-- Task --
Your answer should hold every line of the records below that contains the string "seed".

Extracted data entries
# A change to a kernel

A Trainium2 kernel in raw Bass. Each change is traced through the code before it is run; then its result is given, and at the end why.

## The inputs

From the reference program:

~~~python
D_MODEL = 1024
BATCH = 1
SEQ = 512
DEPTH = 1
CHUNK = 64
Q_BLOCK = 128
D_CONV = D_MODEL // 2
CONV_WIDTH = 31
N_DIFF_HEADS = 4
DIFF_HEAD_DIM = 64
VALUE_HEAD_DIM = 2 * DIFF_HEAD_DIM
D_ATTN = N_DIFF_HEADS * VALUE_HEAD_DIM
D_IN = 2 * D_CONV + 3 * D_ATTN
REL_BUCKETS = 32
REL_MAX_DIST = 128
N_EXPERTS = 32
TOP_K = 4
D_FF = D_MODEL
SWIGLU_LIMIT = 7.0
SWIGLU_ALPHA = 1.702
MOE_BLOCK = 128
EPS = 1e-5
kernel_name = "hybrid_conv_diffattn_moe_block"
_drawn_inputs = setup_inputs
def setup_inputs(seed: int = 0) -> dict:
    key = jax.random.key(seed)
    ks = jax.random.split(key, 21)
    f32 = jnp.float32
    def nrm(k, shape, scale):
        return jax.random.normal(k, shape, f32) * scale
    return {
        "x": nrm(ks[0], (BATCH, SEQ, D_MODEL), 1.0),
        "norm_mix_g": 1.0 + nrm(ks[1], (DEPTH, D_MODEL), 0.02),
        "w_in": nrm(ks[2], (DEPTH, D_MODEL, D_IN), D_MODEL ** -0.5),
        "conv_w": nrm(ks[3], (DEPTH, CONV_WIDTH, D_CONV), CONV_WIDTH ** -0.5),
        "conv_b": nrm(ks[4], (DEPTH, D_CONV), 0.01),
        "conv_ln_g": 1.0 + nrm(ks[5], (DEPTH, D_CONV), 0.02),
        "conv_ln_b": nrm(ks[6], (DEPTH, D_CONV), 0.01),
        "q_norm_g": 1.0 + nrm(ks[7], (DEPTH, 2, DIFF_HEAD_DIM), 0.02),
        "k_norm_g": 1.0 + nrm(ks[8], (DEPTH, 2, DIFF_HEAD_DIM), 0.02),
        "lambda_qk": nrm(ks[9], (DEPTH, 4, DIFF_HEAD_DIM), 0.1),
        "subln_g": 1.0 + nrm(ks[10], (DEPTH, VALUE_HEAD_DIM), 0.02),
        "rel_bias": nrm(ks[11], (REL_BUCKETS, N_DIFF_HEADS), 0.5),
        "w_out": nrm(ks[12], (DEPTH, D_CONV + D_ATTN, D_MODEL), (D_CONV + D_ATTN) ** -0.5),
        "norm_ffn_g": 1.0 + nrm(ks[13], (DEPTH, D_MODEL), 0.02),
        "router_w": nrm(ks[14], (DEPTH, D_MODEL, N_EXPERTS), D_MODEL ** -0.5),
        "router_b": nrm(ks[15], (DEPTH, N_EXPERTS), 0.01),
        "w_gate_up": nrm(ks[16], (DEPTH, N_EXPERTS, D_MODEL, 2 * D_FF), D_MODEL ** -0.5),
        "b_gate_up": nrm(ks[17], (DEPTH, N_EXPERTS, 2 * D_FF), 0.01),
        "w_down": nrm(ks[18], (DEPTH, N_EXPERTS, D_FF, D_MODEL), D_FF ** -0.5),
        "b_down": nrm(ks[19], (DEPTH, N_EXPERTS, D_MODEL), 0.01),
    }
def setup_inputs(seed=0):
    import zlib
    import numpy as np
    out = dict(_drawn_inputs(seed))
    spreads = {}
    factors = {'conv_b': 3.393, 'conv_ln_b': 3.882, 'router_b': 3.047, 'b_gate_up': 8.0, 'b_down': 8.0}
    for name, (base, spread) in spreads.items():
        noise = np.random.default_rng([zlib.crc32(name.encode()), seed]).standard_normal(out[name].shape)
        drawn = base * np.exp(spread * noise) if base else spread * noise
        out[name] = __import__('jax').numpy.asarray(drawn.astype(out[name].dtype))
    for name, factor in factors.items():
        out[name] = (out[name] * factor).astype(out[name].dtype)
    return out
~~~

-- Result for this task --
def setup_inputs(seed: int = 0) -> dict:
    key = jax.random.key(seed)
def setup_inputs(seed=0):
    out = dict(_drawn_inputs(seed))
        noise = np.random.default_rng([zlib.crc32(name.encode()), seed]).standard_normal(out[name].shape)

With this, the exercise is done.